[Dataset records]
*-*-*
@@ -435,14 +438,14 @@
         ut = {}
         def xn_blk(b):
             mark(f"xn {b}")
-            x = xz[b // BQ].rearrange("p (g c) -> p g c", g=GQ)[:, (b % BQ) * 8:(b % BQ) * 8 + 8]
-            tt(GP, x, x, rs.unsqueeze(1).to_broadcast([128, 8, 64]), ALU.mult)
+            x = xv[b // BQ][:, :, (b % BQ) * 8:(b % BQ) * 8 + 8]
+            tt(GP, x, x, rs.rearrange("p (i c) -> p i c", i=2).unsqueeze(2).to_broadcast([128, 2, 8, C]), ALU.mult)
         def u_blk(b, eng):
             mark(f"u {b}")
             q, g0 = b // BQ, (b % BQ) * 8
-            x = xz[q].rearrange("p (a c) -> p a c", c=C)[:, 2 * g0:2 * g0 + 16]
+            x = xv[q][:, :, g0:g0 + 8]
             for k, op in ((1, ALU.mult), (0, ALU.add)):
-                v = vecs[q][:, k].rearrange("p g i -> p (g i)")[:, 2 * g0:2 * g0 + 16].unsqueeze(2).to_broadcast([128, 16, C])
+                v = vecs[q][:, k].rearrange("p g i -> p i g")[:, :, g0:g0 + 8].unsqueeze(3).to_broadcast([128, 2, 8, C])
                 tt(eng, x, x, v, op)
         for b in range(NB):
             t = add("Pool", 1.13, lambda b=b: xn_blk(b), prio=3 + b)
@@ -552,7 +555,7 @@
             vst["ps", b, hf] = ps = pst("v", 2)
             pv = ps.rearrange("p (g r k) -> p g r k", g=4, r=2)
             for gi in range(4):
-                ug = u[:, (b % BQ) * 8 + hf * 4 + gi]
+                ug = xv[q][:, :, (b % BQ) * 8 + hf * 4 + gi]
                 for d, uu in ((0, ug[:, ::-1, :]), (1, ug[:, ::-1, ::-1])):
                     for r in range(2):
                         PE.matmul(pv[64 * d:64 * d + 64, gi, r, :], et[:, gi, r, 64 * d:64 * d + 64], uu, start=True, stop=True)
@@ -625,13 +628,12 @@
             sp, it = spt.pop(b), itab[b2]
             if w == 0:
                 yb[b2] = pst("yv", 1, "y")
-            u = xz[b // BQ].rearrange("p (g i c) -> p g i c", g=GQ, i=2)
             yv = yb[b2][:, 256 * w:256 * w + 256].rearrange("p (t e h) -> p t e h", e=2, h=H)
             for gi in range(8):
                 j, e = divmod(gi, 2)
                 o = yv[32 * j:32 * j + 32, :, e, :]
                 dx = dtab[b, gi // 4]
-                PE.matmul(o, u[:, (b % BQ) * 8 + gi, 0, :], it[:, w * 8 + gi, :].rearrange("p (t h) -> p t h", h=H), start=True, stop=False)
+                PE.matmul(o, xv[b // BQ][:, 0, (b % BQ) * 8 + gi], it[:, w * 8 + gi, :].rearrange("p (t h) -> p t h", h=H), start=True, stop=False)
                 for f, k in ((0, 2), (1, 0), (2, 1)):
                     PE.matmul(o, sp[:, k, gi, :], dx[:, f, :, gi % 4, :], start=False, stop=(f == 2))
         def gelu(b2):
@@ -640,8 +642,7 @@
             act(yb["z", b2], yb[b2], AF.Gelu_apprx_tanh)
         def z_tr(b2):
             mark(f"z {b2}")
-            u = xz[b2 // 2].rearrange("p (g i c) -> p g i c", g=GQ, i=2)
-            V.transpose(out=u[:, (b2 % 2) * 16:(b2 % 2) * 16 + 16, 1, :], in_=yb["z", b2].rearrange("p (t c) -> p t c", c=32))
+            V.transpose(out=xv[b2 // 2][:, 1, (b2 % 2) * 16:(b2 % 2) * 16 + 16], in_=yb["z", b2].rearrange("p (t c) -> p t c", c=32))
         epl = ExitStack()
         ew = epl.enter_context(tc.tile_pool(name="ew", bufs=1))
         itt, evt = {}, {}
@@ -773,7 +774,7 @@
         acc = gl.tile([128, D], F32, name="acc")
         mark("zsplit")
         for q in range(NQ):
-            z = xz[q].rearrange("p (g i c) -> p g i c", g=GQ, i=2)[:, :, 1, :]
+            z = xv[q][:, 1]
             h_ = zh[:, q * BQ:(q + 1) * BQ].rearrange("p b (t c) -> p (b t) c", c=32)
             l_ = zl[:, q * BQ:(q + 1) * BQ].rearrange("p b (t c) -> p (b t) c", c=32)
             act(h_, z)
*-*-*
▸ What to produce:
Retype each record. Keep every character as it is.

▸ Exercise result:
@@ -435,14 +438,14 @@
         ut = {}
         def xn_blk(b):
             mark(f"xn {b}")
-            x = xz[b // BQ].rearrange("p (g c) -> p g c", g=GQ)[:, (b % BQ) * 8:(b % BQ) * 8 + 8]
-            tt(GP, x, x, rs.unsqueeze(1).to_broadcast([128, 8, 64]), ALU.mult)
+            x = xv[b // BQ][:, :, (b % BQ) * 8:(b % BQ) * 8 + 8]
+            tt(GP, x, x, rs.rearrange("p (i c) -> p i c", i=2).unsqueeze(2).to_broadcast([128, 2, 8, C]), ALU.mult)
         def u_blk(b, eng):
             mark(f"u {b}")
             q, g0 = b // BQ, (b % BQ) * 8
-            x = xz[q].rearrange("p (a c) -> p a c", c=C)[:, 2 * g0:2 * g0 + 16]
+            x = xv[q][:, :, g0:g0 + 8]
             for k, op in ((1, ALU.mult), (0, ALU.add)):
-                v = vecs[q][:, k].rearrange("p g i -> p (g i)")[:, 2 * g0:2 * g0 + 16].unsqueeze(2).to_broadcast([128, 16, C])
+                v = vecs[q][:, k].rearrange("p g i -> p i g")[:, :, g0:g0 + 8].unsqueeze(3).to_broadcast([128, 2, 8, C])
                 tt(eng, x, x, v, op)
         for b in range(NB):
             t = add("Pool", 1.13, lambda b=b: xn_blk(b), prio=3 + b)
@@ -552,7 +555,7 @@
             vst["ps", b, hf] = ps = pst("v", 2)
             pv = ps.rearrange("p (g r k) -> p g r k", g=4, r=2)
             for gi in range(4):
-                ug = u[:, (b % BQ) * 8 + hf * 4 + gi]
+                ug = xv[q][:, :, (b % BQ) * 8 + hf * 4 + gi]
                 for d, uu in ((0, ug[:, ::-1, :]), (1, ug[:, ::-1, ::-1])):
                     for r in range(2):
                         PE.matmul(pv[64 * d:64 * d + 64, gi, r, :], et[:, gi, r, 64 * d:64 * d + 64], uu, start=True, stop=True)
@@ -625,13 +628,12 @@
             sp, it = spt.pop(b), itab[b2]
             if w == 0:
                 yb[b2] = pst("yv", 1, "y")
-            u = xz[b // BQ].rearrange("p (g i c) -> p g i c", g=GQ, i=2)
             yv = yb[b2][:, 256 * w:256 * w + 256].rearrange("p (t e h) -> p t e h", e=2, h=H)
             for gi in range(8):
                 j, e = divmod(gi, 2)
                 o = yv[32 * j:32 * j + 32, :, e, :]
                 dx = dtab[b, gi // 4]
-                PE.matmul(o, u[:, (b % BQ) * 8 + gi, 0, :], it[:, w * 8 + gi, :].rearrange("p (t h) -> p t h", h=H), start=True, stop=False)
+                PE.matmul(o, xv[b // BQ][:, 0, (b % BQ) * 8 + gi], it[:, w * 8 + gi, :].rearrange("p (t h) -> p t h", h=H), start=True, stop=False)
                 for f, k in ((0, 2), (1, 0), (2, 1)):
                     PE.matmul(o, sp[:, k, gi, :], dx[:, f, :, gi % 4, :], start=False, stop=(f == 2))
         def gelu(b2):
@@ -640,8 +642,7 @@
             act(yb["z", b2], yb[b2], AF.Gelu_apprx_tanh)
         def z_tr(b2):
             mark(f"z {b2}")
-            u = xz[b2 // 2].rearrange("p (g i c) -> p g i c", g=GQ, i=2)
-            V.transpose(out=u[:, (b2 % 2) * 16:(b2 % 2) * 16 + 16, 1, :], in_=yb["z", b2].rearrange("p (t c) -> p t c", c=32))
+            V.transpose(out=xv[b2 // 2][:, 1, (b2 % 2) * 16:(b2 % 2) * 16 + 16], in_=yb["z", b2].rearrange("p (t c) -> p t c", c=32))
         epl = ExitStack()
         ew = epl.enter_context(tc.tile_pool(name="ew", bufs=1))
         itt, evt = {}, {}
@@ -773,7 +774,7 @@
         acc = gl.tile([128, D], F32, name="acc")
         mark("zsplit")
         for q in range(NQ):
-            z = xz[q].rearrange("p (g i c) -> p g i c", g=GQ, i=2)[:, :, 1, :]
+            z = xv[q][:, 1]
             h_ = zh[:, q * BQ:(q + 1) * BQ].rearrange("p b (t c) -> p (b t) c", c=32)
             l_ = zl[:, q * BQ:(q + 1) * BQ].rearrange("p b (t c) -> p (b t) c", c=32)
             act(h_, z)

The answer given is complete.